■ REQUIREMENT
In the records that follow, find the line with "The preset precedes"; from there, retype every line exactly through the line with "11. Can it lock?", which also belongs to the answer.

SOURCE RECORDS START

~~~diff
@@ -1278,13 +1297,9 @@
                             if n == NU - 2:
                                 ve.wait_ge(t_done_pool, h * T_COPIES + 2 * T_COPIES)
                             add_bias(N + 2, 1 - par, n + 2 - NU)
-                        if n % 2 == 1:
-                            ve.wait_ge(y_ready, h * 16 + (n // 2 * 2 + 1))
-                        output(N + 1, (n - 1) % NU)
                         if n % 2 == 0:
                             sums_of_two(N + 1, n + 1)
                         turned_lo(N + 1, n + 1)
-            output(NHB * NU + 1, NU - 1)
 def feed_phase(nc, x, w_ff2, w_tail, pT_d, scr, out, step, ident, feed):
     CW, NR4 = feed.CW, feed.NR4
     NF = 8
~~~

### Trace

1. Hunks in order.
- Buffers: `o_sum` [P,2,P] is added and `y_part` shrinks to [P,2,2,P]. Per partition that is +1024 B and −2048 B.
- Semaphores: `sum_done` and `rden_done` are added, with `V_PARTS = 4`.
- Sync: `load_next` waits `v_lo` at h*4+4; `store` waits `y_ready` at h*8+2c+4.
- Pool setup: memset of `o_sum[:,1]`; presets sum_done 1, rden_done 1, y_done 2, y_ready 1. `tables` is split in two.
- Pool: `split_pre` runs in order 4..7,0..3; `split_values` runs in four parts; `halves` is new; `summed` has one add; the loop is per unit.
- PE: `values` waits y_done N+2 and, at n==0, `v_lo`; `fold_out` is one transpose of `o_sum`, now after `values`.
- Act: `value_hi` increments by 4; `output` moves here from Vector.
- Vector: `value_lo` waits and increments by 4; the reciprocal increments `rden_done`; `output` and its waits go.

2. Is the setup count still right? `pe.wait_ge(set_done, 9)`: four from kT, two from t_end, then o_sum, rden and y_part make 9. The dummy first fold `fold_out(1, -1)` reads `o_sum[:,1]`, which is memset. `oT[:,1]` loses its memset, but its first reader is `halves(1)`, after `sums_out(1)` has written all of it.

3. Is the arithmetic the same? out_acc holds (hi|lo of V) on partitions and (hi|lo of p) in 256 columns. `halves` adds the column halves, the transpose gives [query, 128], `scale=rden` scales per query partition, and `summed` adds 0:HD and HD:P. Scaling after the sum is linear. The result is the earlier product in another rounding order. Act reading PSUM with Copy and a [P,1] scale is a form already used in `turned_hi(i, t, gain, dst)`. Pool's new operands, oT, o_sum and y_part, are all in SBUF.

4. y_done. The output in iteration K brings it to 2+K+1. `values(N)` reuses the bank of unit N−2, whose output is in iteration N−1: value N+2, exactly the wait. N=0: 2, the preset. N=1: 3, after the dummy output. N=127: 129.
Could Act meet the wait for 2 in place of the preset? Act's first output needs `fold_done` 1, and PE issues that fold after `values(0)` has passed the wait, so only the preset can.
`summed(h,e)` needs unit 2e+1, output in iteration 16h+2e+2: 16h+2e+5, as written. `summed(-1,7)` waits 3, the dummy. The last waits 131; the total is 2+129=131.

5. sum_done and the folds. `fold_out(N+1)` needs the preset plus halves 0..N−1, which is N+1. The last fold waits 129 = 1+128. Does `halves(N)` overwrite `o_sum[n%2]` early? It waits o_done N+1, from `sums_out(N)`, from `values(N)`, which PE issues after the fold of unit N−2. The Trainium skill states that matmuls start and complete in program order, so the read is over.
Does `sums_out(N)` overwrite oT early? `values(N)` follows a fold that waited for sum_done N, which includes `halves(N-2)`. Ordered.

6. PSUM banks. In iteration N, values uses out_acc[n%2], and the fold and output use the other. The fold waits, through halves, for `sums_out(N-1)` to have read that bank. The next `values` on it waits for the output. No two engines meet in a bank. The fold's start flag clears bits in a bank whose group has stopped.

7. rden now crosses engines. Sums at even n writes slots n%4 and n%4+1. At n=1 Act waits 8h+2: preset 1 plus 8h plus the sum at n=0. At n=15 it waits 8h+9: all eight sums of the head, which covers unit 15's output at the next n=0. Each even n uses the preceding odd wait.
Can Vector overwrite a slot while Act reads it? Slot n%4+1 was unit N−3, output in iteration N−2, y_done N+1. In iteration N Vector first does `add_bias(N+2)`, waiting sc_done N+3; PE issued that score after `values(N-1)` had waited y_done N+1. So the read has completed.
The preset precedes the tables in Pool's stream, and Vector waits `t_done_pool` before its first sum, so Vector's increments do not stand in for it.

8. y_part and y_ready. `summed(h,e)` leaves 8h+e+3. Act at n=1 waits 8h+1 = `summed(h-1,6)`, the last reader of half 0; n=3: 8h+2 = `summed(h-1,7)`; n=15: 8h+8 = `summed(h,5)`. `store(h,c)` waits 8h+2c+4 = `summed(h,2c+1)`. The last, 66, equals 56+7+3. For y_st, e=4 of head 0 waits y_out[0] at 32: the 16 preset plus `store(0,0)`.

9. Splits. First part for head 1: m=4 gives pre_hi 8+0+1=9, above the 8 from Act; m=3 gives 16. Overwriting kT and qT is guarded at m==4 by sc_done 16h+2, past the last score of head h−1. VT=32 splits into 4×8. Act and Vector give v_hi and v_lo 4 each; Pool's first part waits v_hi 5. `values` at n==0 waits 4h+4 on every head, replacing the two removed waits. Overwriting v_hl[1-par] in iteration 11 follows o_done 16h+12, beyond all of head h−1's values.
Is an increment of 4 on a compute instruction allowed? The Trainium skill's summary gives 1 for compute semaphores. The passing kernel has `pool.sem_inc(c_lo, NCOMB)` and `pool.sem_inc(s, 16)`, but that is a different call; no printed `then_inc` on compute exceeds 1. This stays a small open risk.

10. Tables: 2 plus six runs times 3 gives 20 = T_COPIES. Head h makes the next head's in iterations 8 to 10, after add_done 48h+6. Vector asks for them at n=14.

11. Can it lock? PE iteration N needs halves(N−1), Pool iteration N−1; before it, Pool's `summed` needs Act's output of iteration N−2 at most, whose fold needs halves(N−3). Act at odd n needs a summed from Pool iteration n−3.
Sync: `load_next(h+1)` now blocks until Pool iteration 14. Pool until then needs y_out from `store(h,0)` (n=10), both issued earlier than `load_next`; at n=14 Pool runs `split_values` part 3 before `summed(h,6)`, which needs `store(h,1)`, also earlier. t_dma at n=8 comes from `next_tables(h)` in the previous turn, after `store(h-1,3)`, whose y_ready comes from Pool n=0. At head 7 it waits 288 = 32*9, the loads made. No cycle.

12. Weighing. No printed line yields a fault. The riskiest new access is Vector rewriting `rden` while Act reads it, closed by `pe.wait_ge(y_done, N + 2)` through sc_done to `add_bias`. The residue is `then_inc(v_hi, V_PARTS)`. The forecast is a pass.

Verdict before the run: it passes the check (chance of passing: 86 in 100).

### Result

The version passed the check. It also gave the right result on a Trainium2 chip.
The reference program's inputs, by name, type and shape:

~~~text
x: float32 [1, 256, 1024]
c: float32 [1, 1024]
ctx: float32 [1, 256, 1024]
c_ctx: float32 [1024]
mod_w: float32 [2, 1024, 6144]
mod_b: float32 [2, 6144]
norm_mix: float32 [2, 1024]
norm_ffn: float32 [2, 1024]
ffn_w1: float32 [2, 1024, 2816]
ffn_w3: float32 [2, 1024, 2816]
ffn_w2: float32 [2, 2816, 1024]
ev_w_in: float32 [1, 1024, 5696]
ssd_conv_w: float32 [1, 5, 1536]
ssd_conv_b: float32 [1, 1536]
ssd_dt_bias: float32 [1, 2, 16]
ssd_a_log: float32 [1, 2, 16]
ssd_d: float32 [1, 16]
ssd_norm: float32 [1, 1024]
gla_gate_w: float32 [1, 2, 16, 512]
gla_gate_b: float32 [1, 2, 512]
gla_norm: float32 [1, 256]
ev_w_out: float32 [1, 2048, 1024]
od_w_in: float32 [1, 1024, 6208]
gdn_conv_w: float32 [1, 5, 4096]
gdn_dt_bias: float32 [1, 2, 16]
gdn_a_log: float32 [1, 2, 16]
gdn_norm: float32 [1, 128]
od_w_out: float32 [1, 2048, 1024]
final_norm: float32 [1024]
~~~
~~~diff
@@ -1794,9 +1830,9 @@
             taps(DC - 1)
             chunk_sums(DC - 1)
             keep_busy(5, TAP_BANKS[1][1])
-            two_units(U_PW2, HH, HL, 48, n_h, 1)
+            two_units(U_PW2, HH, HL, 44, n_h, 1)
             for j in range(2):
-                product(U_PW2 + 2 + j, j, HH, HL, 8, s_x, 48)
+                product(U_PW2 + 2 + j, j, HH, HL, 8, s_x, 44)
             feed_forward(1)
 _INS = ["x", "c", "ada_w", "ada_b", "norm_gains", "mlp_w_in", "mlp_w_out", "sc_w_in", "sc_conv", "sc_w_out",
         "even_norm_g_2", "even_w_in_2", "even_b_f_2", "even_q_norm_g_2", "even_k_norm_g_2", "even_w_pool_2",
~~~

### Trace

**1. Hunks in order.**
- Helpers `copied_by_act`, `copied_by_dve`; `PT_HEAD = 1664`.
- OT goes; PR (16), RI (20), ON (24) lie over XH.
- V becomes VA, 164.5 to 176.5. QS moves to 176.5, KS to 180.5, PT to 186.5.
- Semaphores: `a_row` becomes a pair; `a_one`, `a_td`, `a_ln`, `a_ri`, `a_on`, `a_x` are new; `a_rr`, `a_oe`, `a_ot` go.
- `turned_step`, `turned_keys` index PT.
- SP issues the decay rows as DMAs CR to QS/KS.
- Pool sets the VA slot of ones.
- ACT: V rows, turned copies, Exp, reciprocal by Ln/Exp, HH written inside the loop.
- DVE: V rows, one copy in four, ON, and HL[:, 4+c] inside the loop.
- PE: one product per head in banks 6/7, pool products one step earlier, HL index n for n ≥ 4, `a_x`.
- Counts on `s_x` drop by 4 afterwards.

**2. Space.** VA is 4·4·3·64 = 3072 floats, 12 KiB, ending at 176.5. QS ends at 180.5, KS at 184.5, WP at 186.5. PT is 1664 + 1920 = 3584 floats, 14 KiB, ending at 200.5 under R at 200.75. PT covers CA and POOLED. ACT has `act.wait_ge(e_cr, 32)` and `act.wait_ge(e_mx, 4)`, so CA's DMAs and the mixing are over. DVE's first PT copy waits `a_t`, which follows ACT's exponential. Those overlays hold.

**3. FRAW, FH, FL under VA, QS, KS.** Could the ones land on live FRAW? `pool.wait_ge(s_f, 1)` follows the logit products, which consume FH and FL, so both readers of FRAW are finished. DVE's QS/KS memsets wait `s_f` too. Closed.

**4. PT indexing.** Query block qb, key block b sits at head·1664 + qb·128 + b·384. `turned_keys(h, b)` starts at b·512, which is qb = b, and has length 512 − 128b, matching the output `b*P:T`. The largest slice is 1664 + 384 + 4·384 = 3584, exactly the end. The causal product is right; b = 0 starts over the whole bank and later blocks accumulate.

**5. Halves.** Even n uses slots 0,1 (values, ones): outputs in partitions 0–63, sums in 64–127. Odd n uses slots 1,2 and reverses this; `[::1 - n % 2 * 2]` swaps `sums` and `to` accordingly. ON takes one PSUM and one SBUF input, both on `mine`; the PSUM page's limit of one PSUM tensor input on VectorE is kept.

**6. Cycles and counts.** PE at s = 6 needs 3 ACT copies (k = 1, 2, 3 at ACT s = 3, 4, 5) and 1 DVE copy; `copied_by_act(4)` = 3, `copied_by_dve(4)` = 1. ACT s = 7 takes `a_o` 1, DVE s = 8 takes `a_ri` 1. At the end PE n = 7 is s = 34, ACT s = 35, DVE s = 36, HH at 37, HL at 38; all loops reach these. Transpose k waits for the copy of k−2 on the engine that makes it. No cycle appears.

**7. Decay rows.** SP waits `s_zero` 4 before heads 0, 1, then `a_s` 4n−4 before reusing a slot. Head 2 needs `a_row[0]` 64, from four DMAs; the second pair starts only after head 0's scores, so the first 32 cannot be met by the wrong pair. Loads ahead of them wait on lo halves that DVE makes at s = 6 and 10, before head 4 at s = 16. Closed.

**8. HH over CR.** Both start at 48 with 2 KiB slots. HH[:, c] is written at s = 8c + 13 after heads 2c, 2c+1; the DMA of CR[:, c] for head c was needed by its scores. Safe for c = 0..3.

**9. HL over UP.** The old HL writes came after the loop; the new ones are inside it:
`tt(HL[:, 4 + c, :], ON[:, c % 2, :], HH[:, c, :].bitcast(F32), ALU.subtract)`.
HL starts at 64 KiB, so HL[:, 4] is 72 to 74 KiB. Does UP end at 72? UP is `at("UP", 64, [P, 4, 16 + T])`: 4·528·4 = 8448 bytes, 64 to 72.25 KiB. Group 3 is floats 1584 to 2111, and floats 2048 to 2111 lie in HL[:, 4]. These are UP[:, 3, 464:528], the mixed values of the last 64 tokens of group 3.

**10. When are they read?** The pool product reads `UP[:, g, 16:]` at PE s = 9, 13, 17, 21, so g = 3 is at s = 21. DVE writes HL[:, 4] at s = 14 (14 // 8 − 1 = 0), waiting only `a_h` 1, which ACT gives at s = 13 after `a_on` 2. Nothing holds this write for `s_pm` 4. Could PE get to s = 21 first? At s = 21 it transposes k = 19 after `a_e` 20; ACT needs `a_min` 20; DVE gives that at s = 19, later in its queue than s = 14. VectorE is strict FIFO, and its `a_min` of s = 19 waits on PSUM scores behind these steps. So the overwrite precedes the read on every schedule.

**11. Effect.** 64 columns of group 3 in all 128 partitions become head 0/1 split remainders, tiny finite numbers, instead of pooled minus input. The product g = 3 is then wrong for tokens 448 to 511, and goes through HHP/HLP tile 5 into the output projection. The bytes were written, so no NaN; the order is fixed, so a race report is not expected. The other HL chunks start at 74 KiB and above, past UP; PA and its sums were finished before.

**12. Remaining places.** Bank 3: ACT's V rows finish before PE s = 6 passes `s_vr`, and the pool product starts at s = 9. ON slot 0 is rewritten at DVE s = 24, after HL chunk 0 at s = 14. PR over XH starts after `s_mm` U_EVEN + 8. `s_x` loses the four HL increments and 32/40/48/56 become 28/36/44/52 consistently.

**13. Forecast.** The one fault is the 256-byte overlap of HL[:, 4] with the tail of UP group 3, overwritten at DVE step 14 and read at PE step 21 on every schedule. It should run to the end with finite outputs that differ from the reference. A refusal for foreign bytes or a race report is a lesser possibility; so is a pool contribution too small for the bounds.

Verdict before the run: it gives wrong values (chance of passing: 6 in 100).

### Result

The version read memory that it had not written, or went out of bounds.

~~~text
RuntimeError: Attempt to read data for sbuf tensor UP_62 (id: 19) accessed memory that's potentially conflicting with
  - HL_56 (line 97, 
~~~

SOURCE RECORDS END

■ THE COMPLETED TASK
The preset precedes the tables in Pool's stream, and Vector waits `t_done_pool` before its first sum, so Vector's increments do not stand in for it.

8. y_part and y_ready. `summed(h,e)` leaves 8h+e+3. Act at n=1 waits 8h+1 = `summed(h-1,6)`, the last reader of half 0; n=3: 8h+2 = `summed(h-1,7)`; n=15: 8h+8 = `summed(h,5)`. `store(h,c)` waits 8h+2c+4 = `summed(h,2c+1)`. The last, 66, equals 56+7+3. For y_st, e=4 of head 0 waits y_out[0] at 32: the 16 preset plus `store(0,0)`.

9. Splits. First part for head 1: m=4 gives pre_hi 8+0+1=9, above the 8 from Act; m=3 gives 16. Overwriting kT and qT is guarded at m==4 by sc_done 16h+2, past the last score of head h−1. VT=32 splits into 4×8. Act and Vector give v_hi and v_lo 4 each; Pool's first part waits v_hi 5. `values` at n==0 waits 4h+4 on every head, replacing the two removed waits. Overwriting v_hl[1-par] in iteration 11 follows o_done 16h+12, beyond all of head h−1's values.
Is an increment of 4 on a compute instruction allowed? The Trainium skill's summary gives 1 for compute semaphores. The passing kernel has `pool.sem_inc(c_lo, NCOMB)` and `pool.sem_inc(s, 16)`, but that is a different call; no printed `then_inc` on compute exceeds 1. This stays a small open risk.

10. Tables: 2 plus six runs times 3 gives 20 = T_COPIES. Head h makes the next head's in iterations 8 to 10, after add_done 48h+6. Vector asks for them at n=14.

11. Can it lock? PE iteration N needs halves(N−1), Pool iteration N−1; before it, Pool's `summed` needs Act's output of iteration N−2 at most, whose fold needs halves(N−3). Act at odd n needs a summed from Pool iteration n−3.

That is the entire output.